--- START ---
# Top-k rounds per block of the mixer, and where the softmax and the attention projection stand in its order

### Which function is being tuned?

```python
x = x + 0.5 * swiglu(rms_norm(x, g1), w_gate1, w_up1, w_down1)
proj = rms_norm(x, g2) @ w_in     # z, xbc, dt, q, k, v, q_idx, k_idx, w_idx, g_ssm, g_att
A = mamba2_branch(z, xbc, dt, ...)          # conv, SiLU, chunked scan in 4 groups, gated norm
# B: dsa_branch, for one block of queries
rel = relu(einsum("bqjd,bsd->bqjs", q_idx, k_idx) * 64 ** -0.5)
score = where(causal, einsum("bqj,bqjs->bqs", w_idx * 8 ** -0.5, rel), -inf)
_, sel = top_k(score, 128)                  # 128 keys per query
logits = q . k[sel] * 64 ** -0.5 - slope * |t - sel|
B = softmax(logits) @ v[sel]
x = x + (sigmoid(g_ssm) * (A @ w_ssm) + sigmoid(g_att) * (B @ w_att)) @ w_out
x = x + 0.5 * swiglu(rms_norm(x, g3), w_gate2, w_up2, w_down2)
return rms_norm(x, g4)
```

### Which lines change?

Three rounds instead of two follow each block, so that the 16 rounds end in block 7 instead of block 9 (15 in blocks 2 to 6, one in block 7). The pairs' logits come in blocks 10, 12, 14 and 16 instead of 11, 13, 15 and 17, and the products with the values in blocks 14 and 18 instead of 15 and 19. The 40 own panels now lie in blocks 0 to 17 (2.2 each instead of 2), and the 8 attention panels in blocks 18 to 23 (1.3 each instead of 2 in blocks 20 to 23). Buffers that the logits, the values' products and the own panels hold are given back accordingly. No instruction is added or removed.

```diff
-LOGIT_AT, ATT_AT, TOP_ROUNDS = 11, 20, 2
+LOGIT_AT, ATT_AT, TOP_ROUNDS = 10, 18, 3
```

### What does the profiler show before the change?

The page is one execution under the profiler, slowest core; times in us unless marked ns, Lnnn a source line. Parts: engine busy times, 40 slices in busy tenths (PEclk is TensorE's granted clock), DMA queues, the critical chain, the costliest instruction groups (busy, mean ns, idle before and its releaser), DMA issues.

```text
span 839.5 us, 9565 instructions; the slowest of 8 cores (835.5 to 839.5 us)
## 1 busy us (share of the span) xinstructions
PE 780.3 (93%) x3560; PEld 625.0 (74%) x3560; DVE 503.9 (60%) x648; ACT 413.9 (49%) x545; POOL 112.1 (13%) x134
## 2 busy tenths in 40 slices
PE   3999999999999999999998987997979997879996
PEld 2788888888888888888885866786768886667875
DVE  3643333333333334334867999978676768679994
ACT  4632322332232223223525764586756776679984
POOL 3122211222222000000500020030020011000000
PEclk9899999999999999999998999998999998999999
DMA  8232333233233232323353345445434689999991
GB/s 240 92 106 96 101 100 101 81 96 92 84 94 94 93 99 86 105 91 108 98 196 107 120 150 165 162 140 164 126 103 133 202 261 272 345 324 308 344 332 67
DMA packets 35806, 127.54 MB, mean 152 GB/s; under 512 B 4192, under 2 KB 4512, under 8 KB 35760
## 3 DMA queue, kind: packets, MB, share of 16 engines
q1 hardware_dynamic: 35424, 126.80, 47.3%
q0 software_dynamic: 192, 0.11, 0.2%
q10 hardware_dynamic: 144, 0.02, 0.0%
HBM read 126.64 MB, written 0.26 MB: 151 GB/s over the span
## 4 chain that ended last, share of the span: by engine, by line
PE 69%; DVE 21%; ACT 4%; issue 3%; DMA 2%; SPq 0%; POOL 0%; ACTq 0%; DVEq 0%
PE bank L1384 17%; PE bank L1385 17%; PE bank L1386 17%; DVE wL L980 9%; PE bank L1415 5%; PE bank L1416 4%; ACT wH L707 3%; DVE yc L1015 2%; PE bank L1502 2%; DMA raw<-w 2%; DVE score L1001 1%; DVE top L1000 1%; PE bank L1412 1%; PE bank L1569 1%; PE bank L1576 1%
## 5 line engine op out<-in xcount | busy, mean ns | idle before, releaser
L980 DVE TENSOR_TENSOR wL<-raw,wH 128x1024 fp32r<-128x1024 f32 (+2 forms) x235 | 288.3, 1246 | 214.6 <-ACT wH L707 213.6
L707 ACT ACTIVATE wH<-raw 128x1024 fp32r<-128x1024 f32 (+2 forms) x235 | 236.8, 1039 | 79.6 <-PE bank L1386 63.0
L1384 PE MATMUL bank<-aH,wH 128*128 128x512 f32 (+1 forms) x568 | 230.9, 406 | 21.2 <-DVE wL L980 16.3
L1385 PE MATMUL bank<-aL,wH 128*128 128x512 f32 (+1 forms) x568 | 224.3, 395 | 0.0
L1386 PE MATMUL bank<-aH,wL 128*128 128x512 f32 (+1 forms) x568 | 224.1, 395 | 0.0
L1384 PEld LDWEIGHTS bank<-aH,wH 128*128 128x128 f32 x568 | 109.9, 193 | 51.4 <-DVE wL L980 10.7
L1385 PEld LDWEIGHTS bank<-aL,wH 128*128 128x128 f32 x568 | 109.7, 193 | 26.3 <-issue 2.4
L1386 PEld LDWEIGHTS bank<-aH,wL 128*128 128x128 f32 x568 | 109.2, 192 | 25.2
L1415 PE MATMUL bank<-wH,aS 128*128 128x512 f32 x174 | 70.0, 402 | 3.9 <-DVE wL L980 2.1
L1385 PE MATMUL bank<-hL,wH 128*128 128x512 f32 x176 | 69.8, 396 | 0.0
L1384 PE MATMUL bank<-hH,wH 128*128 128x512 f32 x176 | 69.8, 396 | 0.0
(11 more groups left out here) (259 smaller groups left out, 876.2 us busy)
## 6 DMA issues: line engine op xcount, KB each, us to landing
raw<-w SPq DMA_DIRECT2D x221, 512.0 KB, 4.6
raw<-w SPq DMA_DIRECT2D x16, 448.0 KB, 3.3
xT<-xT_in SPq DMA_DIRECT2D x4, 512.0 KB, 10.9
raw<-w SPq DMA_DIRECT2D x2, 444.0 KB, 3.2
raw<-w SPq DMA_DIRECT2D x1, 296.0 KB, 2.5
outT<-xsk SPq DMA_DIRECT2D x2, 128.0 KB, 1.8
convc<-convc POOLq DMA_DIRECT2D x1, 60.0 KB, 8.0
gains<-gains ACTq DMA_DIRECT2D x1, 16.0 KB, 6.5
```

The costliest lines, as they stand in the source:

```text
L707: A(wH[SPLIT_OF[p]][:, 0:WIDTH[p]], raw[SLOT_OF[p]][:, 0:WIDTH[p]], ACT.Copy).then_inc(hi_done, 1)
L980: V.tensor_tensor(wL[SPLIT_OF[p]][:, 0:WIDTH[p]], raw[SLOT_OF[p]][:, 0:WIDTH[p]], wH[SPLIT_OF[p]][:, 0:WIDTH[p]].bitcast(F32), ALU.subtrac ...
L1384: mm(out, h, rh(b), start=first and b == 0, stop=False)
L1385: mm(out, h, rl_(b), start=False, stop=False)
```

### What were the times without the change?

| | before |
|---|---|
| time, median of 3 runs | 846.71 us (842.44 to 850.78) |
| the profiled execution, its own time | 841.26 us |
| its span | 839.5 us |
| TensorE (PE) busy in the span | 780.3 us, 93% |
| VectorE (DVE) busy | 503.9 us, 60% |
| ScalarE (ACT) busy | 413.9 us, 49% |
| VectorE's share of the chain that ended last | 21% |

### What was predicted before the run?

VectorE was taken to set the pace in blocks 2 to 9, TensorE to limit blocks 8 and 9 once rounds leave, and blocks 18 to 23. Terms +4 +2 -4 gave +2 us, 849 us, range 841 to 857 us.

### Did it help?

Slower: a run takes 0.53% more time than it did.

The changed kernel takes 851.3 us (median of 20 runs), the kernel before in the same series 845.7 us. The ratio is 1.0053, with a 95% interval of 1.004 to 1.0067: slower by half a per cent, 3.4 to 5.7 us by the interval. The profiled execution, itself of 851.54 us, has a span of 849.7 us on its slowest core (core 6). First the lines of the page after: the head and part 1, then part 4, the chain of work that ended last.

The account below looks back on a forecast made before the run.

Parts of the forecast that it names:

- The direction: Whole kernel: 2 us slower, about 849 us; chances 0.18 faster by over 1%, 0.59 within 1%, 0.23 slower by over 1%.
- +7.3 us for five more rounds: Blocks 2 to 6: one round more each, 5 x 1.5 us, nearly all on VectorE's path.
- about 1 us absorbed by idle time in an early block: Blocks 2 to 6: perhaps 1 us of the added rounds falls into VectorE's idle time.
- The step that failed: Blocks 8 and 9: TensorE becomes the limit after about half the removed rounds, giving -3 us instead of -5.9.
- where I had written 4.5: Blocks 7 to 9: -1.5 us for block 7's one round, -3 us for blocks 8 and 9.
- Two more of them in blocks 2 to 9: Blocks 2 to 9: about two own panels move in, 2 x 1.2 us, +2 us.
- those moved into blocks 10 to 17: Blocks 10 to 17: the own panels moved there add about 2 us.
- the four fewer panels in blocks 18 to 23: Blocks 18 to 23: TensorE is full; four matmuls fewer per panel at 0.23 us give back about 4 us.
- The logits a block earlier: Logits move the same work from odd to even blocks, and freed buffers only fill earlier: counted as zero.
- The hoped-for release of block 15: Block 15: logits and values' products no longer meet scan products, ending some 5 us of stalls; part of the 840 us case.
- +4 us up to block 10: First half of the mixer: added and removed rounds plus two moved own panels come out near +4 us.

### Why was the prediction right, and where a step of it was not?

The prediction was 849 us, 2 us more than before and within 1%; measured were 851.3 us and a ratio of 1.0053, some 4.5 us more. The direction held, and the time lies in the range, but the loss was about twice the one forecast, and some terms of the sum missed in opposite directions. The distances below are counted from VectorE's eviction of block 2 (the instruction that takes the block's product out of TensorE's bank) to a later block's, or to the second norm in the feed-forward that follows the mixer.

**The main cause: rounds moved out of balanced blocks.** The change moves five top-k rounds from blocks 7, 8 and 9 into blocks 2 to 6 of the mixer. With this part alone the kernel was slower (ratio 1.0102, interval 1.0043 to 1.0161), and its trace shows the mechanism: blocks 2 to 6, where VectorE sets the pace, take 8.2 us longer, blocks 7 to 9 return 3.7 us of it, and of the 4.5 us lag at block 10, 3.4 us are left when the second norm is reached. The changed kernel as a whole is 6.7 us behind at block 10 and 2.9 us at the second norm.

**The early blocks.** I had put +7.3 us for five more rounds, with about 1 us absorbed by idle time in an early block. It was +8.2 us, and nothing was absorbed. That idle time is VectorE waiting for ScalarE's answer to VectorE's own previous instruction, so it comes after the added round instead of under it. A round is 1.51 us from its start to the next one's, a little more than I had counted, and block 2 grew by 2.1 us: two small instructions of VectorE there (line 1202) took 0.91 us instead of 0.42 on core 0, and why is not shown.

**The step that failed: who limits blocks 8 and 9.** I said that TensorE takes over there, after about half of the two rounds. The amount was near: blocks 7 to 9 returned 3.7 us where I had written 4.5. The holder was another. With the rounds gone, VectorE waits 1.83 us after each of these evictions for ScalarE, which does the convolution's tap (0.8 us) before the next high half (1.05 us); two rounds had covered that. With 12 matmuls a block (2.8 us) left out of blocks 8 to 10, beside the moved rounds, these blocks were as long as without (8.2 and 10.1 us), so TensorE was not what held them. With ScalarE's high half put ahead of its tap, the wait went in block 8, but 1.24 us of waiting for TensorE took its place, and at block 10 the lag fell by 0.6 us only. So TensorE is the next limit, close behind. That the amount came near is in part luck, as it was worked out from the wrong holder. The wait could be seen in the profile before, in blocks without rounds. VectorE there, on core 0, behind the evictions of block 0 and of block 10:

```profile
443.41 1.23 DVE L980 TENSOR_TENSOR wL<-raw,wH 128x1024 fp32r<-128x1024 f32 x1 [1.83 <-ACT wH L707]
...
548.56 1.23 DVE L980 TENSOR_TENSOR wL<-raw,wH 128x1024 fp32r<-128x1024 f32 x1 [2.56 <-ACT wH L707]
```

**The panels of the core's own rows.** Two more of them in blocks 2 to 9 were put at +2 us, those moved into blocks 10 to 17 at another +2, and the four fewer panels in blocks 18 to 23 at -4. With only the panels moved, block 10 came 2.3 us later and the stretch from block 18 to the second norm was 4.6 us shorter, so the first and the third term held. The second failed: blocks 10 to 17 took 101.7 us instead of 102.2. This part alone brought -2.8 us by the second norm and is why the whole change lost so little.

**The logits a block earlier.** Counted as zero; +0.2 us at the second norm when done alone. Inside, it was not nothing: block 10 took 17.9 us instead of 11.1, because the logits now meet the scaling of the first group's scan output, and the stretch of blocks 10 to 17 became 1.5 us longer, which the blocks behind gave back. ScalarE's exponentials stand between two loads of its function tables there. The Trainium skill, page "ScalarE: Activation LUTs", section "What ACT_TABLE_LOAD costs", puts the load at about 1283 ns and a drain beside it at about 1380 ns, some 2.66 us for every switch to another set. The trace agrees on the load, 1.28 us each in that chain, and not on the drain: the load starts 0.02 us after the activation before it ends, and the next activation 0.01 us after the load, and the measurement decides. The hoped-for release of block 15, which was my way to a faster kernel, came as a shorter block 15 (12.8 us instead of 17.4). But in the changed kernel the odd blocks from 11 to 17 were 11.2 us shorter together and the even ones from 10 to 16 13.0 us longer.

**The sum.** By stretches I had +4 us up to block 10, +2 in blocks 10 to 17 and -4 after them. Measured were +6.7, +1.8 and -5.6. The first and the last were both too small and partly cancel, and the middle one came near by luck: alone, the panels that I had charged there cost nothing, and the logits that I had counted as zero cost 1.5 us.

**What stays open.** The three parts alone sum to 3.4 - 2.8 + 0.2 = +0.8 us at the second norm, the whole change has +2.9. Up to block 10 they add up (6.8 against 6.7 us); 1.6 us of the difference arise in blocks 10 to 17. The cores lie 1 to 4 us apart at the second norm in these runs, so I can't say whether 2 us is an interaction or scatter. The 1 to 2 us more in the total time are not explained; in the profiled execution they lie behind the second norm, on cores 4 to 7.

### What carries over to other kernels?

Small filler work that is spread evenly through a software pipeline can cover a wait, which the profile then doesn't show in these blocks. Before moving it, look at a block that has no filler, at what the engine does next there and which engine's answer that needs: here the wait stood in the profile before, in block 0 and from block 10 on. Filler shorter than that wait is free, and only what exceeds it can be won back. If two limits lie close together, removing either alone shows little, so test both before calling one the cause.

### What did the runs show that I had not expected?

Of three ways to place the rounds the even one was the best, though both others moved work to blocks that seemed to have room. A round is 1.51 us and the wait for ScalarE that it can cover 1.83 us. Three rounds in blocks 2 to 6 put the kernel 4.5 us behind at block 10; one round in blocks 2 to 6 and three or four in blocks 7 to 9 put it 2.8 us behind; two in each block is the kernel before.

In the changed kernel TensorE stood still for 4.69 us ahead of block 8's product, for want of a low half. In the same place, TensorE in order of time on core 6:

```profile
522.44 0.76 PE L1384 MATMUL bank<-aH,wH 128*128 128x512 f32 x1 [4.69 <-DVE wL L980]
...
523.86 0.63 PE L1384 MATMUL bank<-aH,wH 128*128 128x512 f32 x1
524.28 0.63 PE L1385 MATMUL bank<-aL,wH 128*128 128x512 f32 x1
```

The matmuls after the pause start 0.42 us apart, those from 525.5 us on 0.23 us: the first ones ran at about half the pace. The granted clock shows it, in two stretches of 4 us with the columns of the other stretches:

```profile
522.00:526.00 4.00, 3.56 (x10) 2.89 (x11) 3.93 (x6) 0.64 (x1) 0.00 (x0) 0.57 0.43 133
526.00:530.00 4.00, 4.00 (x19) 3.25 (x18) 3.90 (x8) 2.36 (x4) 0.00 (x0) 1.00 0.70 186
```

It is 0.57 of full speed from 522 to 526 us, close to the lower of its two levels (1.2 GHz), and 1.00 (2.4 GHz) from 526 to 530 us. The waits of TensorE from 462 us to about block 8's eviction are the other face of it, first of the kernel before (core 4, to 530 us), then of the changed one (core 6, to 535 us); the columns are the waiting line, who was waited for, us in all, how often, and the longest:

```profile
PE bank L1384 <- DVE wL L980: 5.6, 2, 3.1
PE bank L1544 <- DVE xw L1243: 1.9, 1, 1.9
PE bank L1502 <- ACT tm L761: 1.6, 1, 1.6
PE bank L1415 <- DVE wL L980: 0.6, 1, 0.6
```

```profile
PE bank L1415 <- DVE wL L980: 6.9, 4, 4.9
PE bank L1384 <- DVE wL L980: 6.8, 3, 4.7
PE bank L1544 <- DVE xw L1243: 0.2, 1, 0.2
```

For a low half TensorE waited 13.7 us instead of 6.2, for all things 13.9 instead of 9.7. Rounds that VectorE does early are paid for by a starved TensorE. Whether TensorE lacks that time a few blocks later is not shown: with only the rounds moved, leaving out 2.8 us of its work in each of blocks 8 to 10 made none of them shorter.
--- END ---
#### Required action
Return a copy of every line in the records that includes the string "four".

#### Written solution
- the four fewer panels in blocks 18 to 23: Blocks 18 to 23: TensorE is full; four matmuls fewer per panel at 0.23 us give back about 4 us.
**The panels of the core's own rows.** Two more of them in blocks 2 to 9 were put at +2 us, those moved into blocks 10 to 17 at another +2, and the four fewer panels in blocks 18 to 23 at -4. With only the panels moved, block 10 came 2.3 us later and the stretch from block 18 to the second norm was 4.6 us shorter, so the first and the third term held. The second failed: blocks 10 to 17 took 101.7 us instead of 102.2. This part alone brought -2.8 us by the second norm and is why the whole change lost so little.
Of three ways to place the rounds the even one was the best, though both others moved work to blocks that seemed to have room. A round is 1.51 us and the wait for ScalarE that it can cover 1.83 us. Three rounds in blocks 2 to 6 put the kernel 4.5 us behind at block 10; one round in blocks 2 to 6 and three or four in blocks 7 to 9 put it 2.8 us behind; two in each block is the kernel before.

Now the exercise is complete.